**** Data extract
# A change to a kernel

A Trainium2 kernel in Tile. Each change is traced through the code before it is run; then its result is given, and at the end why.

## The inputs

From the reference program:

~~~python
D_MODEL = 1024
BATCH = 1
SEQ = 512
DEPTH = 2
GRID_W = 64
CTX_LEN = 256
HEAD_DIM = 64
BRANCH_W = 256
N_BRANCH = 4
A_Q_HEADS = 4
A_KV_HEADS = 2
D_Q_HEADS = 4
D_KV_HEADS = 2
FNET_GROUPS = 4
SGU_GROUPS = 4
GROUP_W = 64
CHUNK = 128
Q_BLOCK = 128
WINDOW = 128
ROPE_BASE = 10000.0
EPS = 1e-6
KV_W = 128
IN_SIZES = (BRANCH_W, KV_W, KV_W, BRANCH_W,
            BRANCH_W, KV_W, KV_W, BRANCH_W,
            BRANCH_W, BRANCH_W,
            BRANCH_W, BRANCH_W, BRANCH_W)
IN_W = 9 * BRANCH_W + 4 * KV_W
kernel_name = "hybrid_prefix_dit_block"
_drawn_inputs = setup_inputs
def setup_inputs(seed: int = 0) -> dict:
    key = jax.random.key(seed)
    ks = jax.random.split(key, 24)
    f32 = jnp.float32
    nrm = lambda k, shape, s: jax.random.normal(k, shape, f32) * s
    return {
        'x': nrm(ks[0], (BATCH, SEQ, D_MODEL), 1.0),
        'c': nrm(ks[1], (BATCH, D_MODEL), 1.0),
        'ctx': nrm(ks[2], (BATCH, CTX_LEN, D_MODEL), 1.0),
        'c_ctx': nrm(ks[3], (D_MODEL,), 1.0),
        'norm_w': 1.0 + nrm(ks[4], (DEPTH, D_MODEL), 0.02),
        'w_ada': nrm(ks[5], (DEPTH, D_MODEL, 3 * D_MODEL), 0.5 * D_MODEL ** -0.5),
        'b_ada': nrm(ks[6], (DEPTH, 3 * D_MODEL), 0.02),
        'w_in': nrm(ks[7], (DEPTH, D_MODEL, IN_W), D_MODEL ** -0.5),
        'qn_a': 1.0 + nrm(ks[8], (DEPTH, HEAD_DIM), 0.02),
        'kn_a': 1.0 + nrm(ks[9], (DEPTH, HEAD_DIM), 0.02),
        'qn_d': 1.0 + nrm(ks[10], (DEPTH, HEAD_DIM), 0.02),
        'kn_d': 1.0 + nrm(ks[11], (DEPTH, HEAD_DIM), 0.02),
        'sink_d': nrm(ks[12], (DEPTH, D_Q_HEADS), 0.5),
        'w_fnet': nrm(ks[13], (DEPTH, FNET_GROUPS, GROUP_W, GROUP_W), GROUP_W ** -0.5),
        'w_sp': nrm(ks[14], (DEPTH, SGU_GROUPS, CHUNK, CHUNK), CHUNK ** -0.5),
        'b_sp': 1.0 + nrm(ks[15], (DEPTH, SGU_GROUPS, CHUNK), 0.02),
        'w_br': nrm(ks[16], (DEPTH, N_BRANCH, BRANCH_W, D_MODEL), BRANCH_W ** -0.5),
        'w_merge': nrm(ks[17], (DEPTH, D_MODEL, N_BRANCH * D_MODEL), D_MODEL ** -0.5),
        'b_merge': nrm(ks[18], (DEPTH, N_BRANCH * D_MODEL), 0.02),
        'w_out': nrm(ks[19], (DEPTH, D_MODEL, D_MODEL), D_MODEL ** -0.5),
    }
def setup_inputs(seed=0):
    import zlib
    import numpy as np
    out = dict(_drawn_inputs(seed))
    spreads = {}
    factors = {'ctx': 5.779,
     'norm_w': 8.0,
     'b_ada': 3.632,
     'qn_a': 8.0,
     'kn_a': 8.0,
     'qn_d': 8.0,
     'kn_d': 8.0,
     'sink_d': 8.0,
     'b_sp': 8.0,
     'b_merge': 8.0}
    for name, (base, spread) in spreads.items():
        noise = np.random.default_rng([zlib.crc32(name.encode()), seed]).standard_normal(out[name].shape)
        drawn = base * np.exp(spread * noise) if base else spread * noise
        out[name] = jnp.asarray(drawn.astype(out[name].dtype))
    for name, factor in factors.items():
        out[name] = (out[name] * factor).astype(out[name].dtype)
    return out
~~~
********
◆ **Task details**:
Copy out every line in the entries above that holds "change".

◆ **Expected answer**:
# A change to a kernel
A Trainium2 kernel in Tile. Each change is traced through the code before it is run; then its result is given, and at the end why.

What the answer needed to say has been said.